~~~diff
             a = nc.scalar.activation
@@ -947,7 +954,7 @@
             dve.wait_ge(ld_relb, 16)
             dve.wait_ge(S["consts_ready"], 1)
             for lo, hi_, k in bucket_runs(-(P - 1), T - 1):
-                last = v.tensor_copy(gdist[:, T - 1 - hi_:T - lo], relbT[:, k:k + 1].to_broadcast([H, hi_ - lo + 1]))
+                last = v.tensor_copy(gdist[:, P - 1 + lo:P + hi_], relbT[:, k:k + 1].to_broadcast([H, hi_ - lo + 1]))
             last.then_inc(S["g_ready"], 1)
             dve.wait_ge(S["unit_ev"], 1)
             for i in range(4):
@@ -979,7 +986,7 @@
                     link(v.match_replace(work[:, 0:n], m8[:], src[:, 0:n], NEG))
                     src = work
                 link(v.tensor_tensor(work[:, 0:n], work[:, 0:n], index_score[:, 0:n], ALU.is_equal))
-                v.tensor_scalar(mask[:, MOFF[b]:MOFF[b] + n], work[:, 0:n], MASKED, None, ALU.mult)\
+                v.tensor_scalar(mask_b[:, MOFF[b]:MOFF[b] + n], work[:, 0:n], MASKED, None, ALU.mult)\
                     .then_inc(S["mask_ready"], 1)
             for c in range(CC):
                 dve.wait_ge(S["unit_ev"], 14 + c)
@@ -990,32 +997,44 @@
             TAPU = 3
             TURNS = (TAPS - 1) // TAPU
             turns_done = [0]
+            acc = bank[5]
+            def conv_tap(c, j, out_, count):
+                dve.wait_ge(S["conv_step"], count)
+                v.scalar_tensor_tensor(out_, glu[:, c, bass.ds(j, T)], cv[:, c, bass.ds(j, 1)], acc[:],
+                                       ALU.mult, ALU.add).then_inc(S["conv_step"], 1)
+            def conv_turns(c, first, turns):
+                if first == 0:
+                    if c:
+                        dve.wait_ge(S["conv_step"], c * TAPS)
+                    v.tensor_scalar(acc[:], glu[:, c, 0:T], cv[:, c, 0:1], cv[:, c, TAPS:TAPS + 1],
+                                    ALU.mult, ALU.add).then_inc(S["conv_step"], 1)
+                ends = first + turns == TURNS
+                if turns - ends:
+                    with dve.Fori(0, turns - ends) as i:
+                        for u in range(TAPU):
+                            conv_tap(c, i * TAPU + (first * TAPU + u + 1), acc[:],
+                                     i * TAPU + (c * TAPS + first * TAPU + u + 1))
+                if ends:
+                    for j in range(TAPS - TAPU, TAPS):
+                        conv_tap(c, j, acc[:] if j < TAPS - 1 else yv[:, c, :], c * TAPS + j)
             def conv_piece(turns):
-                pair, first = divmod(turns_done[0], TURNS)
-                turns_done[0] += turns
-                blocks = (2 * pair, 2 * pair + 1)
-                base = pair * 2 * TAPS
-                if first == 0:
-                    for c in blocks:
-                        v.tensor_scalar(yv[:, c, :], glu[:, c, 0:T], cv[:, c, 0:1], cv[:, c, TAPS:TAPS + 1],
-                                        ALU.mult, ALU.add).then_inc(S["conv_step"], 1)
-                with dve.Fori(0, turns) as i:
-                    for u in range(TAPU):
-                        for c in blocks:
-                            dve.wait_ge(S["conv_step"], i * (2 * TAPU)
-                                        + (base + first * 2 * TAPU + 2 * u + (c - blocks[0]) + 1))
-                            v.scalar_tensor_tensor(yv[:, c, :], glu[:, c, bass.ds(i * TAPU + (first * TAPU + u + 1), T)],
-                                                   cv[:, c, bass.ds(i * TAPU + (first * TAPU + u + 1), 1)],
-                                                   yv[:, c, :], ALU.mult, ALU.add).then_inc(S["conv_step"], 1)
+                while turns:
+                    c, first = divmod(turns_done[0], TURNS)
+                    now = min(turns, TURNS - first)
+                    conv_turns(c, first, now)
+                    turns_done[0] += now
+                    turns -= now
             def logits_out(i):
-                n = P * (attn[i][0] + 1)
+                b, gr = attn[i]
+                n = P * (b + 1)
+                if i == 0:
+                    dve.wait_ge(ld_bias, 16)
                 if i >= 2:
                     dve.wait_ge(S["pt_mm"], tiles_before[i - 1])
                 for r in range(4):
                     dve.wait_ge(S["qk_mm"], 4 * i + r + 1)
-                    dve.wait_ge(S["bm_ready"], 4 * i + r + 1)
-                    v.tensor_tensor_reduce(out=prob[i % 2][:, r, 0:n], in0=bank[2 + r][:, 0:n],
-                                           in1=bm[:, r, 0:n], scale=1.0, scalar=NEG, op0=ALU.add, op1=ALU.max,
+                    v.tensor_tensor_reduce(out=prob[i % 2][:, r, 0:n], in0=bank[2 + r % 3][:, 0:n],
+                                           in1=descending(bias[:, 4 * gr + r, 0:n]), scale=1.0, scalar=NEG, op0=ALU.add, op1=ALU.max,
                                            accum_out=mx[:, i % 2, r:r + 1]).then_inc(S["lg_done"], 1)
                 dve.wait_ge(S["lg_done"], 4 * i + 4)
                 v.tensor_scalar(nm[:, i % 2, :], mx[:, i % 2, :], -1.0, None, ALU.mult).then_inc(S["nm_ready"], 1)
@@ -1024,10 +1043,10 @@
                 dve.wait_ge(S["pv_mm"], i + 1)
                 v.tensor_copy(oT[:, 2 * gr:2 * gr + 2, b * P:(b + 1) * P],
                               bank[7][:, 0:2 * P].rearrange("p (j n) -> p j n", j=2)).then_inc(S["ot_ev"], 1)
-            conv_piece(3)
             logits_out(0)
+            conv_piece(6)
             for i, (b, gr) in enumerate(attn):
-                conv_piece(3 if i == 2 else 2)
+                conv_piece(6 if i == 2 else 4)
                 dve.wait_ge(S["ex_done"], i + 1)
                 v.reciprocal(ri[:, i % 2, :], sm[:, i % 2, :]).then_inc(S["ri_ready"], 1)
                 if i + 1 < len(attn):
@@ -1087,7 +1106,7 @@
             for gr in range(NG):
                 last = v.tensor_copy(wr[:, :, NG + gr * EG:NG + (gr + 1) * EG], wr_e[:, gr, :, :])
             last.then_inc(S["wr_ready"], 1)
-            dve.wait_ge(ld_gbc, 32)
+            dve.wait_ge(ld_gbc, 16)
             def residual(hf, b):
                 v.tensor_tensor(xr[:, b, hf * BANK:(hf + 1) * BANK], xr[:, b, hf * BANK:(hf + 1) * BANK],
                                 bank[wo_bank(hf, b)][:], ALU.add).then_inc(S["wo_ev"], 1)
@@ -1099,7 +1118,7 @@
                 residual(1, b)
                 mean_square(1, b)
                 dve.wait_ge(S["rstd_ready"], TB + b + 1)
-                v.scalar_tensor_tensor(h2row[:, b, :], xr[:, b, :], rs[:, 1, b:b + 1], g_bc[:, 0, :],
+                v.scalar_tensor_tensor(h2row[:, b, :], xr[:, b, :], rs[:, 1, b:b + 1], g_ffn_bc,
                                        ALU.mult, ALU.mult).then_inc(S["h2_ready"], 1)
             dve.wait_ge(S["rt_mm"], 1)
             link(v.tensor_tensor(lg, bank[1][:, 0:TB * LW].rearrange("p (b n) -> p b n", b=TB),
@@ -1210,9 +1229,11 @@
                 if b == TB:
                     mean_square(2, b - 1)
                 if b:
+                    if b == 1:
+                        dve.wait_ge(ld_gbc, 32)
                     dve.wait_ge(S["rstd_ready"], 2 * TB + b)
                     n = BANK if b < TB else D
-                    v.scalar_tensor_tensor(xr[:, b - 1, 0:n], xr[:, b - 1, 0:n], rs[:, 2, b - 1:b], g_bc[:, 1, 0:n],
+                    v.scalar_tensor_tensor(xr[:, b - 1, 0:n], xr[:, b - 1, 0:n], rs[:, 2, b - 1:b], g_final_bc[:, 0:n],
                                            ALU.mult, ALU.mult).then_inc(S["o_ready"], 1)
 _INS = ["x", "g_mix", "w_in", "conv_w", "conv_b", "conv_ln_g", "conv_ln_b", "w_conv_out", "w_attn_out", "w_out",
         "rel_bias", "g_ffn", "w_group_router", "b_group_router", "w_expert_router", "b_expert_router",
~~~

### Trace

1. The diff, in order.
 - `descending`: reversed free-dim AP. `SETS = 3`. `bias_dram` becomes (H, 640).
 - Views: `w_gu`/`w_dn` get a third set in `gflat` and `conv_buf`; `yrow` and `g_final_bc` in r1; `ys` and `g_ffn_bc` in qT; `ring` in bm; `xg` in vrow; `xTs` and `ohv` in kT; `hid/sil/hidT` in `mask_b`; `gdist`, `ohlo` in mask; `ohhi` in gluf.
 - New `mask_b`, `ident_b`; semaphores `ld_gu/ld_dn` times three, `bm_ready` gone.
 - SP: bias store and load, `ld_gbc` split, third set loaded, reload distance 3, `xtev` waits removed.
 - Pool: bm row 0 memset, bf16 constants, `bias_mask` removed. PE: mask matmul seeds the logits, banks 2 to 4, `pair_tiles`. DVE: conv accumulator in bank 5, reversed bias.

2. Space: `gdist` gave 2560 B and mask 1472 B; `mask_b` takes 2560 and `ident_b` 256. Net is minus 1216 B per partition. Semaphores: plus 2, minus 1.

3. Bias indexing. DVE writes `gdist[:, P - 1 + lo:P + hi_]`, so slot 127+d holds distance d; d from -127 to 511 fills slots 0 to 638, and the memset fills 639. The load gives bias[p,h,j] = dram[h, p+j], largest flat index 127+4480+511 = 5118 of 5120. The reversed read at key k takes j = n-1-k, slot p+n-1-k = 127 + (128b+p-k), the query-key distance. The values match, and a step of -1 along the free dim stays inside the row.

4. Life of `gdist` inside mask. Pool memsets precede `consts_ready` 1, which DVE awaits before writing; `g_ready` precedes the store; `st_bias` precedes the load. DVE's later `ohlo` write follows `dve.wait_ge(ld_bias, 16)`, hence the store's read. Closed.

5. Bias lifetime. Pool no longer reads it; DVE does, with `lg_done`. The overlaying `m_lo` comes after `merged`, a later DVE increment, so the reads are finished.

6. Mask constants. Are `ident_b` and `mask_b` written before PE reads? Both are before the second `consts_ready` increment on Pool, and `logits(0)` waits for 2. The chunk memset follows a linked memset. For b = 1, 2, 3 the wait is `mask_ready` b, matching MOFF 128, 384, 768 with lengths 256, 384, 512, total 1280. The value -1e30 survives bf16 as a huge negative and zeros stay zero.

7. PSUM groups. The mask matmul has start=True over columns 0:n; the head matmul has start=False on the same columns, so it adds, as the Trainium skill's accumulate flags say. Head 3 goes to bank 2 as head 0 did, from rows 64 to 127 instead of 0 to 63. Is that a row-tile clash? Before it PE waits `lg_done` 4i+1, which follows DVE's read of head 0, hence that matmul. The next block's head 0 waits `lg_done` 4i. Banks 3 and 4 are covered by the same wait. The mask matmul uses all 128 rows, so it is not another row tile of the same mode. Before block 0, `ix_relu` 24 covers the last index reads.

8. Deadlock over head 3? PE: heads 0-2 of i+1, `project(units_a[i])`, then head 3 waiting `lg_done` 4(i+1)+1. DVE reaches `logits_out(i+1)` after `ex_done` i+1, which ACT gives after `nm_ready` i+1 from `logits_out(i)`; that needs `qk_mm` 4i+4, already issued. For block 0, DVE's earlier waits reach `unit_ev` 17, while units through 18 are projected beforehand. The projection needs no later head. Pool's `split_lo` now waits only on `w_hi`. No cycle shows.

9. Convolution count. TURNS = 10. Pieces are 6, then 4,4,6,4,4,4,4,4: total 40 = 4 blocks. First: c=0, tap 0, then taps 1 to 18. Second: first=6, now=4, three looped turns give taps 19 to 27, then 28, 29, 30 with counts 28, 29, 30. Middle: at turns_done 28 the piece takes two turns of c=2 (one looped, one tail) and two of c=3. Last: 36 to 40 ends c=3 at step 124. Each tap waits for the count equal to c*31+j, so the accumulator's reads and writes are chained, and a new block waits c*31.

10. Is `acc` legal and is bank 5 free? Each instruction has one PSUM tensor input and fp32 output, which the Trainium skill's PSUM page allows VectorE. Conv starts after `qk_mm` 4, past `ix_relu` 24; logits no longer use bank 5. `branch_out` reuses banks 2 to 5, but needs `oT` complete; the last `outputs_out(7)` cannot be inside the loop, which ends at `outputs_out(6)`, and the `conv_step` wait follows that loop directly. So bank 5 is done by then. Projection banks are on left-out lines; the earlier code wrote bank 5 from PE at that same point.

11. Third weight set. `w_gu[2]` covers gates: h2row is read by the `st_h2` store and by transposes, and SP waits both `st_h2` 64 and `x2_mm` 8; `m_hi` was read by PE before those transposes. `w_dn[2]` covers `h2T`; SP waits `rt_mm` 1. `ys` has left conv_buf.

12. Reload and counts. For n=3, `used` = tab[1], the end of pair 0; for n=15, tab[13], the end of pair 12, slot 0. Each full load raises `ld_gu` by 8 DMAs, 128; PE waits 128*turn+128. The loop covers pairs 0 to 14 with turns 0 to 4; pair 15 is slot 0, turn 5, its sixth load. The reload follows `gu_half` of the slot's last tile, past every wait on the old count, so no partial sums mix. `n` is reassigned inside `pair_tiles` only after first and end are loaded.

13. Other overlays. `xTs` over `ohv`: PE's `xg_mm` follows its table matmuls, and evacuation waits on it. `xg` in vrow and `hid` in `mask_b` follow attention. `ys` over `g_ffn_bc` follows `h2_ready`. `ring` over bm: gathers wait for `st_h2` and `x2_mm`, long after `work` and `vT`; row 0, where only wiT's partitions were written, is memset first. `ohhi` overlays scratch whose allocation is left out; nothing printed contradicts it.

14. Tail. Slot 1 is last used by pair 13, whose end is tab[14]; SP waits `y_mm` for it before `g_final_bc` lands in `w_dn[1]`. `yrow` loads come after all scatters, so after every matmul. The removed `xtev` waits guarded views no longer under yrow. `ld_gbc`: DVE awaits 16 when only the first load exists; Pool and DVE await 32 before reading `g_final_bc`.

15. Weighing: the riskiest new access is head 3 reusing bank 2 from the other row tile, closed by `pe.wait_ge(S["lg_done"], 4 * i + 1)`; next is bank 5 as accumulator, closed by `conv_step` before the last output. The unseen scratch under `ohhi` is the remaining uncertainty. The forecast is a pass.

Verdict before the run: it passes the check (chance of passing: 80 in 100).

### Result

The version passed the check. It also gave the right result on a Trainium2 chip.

┄┄┄┄┄┄┄┄┄┄┄┄┄┄┄┄┄┄┄┄

_REQUIRED ACTION_:
Reproduce, word for word, every line starting at the line that contains "15. Weighing: the" and ending with the final line of the entries.

_YOUR SOLUTION_:
15. Weighing: the riskiest new access is head 3 reusing bank 2 from the other row tile, closed by `pe.wait_ge(S["lg_done"], 4 * i + 1)`; next is bank 5 as accumulator, closed by `conv_step` before the last output. The unseen scratch under `ohhi` is the remaining uncertainty. The forecast is a pass.

Verdict before the run: it passes the check (chance of passing: 80 in 100).

### Result

The version passed the check. It also gave the right result on a Trainium2 chip.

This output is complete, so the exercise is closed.